▼
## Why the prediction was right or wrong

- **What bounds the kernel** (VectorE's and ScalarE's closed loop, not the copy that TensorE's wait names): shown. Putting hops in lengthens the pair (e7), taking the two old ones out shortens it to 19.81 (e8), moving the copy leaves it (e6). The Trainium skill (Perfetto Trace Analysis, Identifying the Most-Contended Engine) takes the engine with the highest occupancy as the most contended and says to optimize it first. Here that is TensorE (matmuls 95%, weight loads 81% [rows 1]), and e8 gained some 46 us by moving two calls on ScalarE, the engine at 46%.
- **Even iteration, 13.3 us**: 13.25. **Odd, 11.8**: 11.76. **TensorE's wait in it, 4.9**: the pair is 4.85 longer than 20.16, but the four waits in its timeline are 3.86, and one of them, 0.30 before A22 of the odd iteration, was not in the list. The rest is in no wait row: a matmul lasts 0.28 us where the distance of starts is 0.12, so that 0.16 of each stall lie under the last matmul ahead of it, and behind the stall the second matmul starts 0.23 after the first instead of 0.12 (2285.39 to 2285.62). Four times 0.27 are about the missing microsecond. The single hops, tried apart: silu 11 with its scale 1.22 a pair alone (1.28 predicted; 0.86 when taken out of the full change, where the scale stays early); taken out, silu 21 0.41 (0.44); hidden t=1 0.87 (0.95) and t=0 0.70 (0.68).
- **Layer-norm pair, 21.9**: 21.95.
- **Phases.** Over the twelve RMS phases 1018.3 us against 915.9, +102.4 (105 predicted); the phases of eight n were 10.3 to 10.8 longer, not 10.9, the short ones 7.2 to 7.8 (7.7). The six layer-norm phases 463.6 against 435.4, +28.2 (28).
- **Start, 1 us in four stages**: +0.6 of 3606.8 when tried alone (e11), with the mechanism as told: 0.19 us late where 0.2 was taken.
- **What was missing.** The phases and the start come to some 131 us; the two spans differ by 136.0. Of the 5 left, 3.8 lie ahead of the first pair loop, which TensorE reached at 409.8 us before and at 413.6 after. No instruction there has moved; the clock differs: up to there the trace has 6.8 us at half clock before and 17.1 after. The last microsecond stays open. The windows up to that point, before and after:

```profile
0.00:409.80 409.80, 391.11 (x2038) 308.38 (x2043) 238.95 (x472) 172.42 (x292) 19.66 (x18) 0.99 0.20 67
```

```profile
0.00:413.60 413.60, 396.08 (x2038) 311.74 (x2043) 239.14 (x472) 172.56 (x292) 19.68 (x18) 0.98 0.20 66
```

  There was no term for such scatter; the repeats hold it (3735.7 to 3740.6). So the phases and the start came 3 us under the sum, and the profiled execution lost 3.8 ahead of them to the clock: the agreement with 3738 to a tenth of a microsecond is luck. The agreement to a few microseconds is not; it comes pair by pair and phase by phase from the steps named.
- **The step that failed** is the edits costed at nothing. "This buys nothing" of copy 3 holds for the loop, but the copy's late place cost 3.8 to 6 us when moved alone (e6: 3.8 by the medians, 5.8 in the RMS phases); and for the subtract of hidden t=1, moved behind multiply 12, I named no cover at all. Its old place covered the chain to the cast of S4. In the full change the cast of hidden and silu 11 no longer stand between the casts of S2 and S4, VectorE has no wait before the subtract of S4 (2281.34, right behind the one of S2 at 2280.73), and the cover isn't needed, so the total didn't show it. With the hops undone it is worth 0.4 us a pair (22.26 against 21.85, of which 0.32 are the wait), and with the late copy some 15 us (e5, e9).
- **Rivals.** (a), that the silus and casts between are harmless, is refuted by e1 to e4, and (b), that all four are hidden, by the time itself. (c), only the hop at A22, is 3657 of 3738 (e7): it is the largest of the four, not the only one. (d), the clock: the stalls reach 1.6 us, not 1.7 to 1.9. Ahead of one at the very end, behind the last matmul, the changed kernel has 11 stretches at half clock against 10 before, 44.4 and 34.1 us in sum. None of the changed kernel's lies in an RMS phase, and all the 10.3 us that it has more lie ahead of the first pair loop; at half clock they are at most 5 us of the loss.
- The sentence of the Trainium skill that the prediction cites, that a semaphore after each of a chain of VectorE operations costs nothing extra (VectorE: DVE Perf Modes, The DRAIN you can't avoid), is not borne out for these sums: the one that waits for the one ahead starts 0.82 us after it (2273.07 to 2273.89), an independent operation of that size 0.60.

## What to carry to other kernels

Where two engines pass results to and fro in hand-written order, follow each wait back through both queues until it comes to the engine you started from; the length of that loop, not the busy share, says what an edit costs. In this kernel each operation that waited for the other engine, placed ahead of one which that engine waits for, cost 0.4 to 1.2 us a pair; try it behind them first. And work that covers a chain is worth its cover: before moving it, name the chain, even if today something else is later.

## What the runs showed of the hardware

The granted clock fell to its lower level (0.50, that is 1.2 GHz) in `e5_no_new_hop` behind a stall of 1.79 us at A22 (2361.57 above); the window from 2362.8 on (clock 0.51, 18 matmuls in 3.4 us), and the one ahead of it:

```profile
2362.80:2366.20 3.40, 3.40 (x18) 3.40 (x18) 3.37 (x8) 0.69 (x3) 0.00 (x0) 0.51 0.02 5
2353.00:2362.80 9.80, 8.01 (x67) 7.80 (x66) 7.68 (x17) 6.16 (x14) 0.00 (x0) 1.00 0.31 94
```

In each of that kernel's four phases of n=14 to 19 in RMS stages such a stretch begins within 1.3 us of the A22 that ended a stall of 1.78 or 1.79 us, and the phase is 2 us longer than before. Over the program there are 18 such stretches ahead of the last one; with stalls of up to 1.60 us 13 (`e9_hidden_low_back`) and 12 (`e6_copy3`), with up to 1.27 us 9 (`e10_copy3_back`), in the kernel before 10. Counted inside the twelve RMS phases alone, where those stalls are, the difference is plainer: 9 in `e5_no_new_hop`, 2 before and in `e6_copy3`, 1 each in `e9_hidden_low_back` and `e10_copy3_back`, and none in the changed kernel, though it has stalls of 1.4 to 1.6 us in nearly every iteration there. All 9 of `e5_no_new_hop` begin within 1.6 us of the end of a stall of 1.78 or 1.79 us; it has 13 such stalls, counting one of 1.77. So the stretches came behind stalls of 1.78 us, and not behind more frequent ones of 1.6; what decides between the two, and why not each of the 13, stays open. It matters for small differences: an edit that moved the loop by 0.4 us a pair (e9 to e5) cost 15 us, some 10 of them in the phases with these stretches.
▲
**Work to complete:**
Write each line of the data above out again without altering a word.

**Exercise output:**
## Why the prediction was right or wrong

- **What bounds the kernel** (VectorE's and ScalarE's closed loop, not the copy that TensorE's wait names): shown. Putting hops in lengthens the pair (e7), taking the two old ones out shortens it to 19.81 (e8), moving the copy leaves it (e6). The Trainium skill (Perfetto Trace Analysis, Identifying the Most-Contended Engine) takes the engine with the highest occupancy as the most contended and says to optimize it first. Here that is TensorE (matmuls 95%, weight loads 81% [rows 1]), and e8 gained some 46 us by moving two calls on ScalarE, the engine at 46%.
- **Even iteration, 13.3 us**: 13.25. **Odd, 11.8**: 11.76. **TensorE's wait in it, 4.9**: the pair is 4.85 longer than 20.16, but the four waits in its timeline are 3.86, and one of them, 0.30 before A22 of the odd iteration, was not in the list. The rest is in no wait row: a matmul lasts 0.28 us where the distance of starts is 0.12, so that 0.16 of each stall lie under the last matmul ahead of it, and behind the stall the second matmul starts 0.23 after the first instead of 0.12 (2285.39 to 2285.62). Four times 0.27 are about the missing microsecond. The single hops, tried apart: silu 11 with its scale 1.22 a pair alone (1.28 predicted; 0.86 when taken out of the full change, where the scale stays early); taken out, silu 21 0.41 (0.44); hidden t=1 0.87 (0.95) and t=0 0.70 (0.68).
- **Layer-norm pair, 21.9**: 21.95.
- **Phases.** Over the twelve RMS phases 1018.3 us against 915.9, +102.4 (105 predicted); the phases of eight n were 10.3 to 10.8 longer, not 10.9, the short ones 7.2 to 7.8 (7.7). The six layer-norm phases 463.6 against 435.4, +28.2 (28).
- **Start, 1 us in four stages**: +0.6 of 3606.8 when tried alone (e11), with the mechanism as told: 0.19 us late where 0.2 was taken.
- **What was missing.** The phases and the start come to some 131 us; the two spans differ by 136.0. Of the 5 left, 3.8 lie ahead of the first pair loop, which TensorE reached at 409.8 us before and at 413.6 after. No instruction there has moved; the clock differs: up to there the trace has 6.8 us at half clock before and 17.1 after. The last microsecond stays open. The windows up to that point, before and after:

```profile
0.00:409.80 409.80, 391.11 (x2038) 308.38 (x2043) 238.95 (x472) 172.42 (x292) 19.66 (x18) 0.99 0.20 67
```

```profile
0.00:413.60 413.60, 396.08 (x2038) 311.74 (x2043) 239.14 (x472) 172.56 (x292) 19.68 (x18) 0.98 0.20 66
```

  There was no term for such scatter; the repeats hold it (3735.7 to 3740.6). So the phases and the start came 3 us under the sum, and the profiled execution lost 3.8 ahead of them to the clock: the agreement with 3738 to a tenth of a microsecond is luck. The agreement to a few microseconds is not; it comes pair by pair and phase by phase from the steps named.
- **The step that failed** is the edits costed at nothing. "This buys nothing" of copy 3 holds for the loop, but the copy's late place cost 3.8 to 6 us when moved alone (e6: 3.8 by the medians, 5.8 in the RMS phases); and for the subtract of hidden t=1, moved behind multiply 12, I named no cover at all. Its old place covered the chain to the cast of S4. In the full change the cast of hidden and silu 11 no longer stand between the casts of S2 and S4, VectorE has no wait before the subtract of S4 (2281.34, right behind the one of S2 at 2280.73), and the cover isn't needed, so the total didn't show it. With the hops undone it is worth 0.4 us a pair (22.26 against 21.85, of which 0.32 are the wait), and with the late copy some 15 us (e5, e9).
- **Rivals.** (a), that the silus and casts between are harmless, is refuted by e1 to e4, and (b), that all four are hidden, by the time itself. (c), only the hop at A22, is 3657 of 3738 (e7): it is the largest of the four, not the only one. (d), the clock: the stalls reach 1.6 us, not 1.7 to 1.9. Ahead of one at the very end, behind the last matmul, the changed kernel has 11 stretches at half clock against 10 before, 44.4 and 34.1 us in sum. None of the changed kernel's lies in an RMS phase, and all the 10.3 us that it has more lie ahead of the first pair loop; at half clock they are at most 5 us of the loss.
- The sentence of the Trainium skill that the prediction cites, that a semaphore after each of a chain of VectorE operations costs nothing extra (VectorE: DVE Perf Modes, The DRAIN you can't avoid), is not borne out for these sums: the one that waits for the one ahead starts 0.82 us after it (2273.07 to 2273.89), an independent operation of that size 0.60.

## What to carry to other kernels

Where two engines pass results to and fro in hand-written order, follow each wait back through both queues until it comes to the engine you started from; the length of that loop, not the busy share, says what an edit costs. In this kernel each operation that waited for the other engine, placed ahead of one which that engine waits for, cost 0.4 to 1.2 us a pair; try it behind them first. And work that covers a chain is worth its cover: before moving it, name the chain, even if today something else is later.

## What the runs showed of the hardware

The granted clock fell to its lower level (0.50, that is 1.2 GHz) in `e5_no_new_hop` behind a stall of 1.79 us at A22 (2361.57 above); the window from 2362.8 on (clock 0.51, 18 matmuls in 3.4 us), and the one ahead of it:

```profile
2362.80:2366.20 3.40, 3.40 (x18) 3.40 (x18) 3.37 (x8) 0.69 (x3) 0.00 (x0) 0.51 0.02 5
2353.00:2362.80 9.80, 8.01 (x67) 7.80 (x66) 7.68 (x17) 6.16 (x14) 0.00 (x0) 1.00 0.31 94
```

In each of that kernel's four phases of n=14 to 19 in RMS stages such a stretch begins within 1.3 us of the A22 that ended a stall of 1.78 or 1.79 us, and the phase is 2 us longer than before. Over the program there are 18 such stretches ahead of the last one; with stalls of up to 1.60 us 13 (`e9_hidden_low_back`) and 12 (`e6_copy3`), with up to 1.27 us 9 (`e10_copy3_back`), in the kernel before 10. Counted inside the twelve RMS phases alone, where those stalls are, the difference is plainer: 9 in `e5_no_new_hop`, 2 before and in `e6_copy3`, 1 each in `e9_hidden_low_back` and `e10_copy3_back`, and none in the changed kernel, though it has stalls of 1.4 to 1.6 us in nearly every iteration there. All 9 of `e5_no_new_hop` begin within 1.6 us of the end of a stall of 1.78 or 1.79 us; it has 13 such stalls, counting one of 1.77. So the stretches came behind stalls of 1.78 us, and not behind more frequent ones of 1.6; what decides between the two, and why not each of the 13, stays open. It matters for small differences: an edit that moved the loop by 0.4 us a pair (e9 to e5) cost 15 us, some 10 of them in the phases with these stretches.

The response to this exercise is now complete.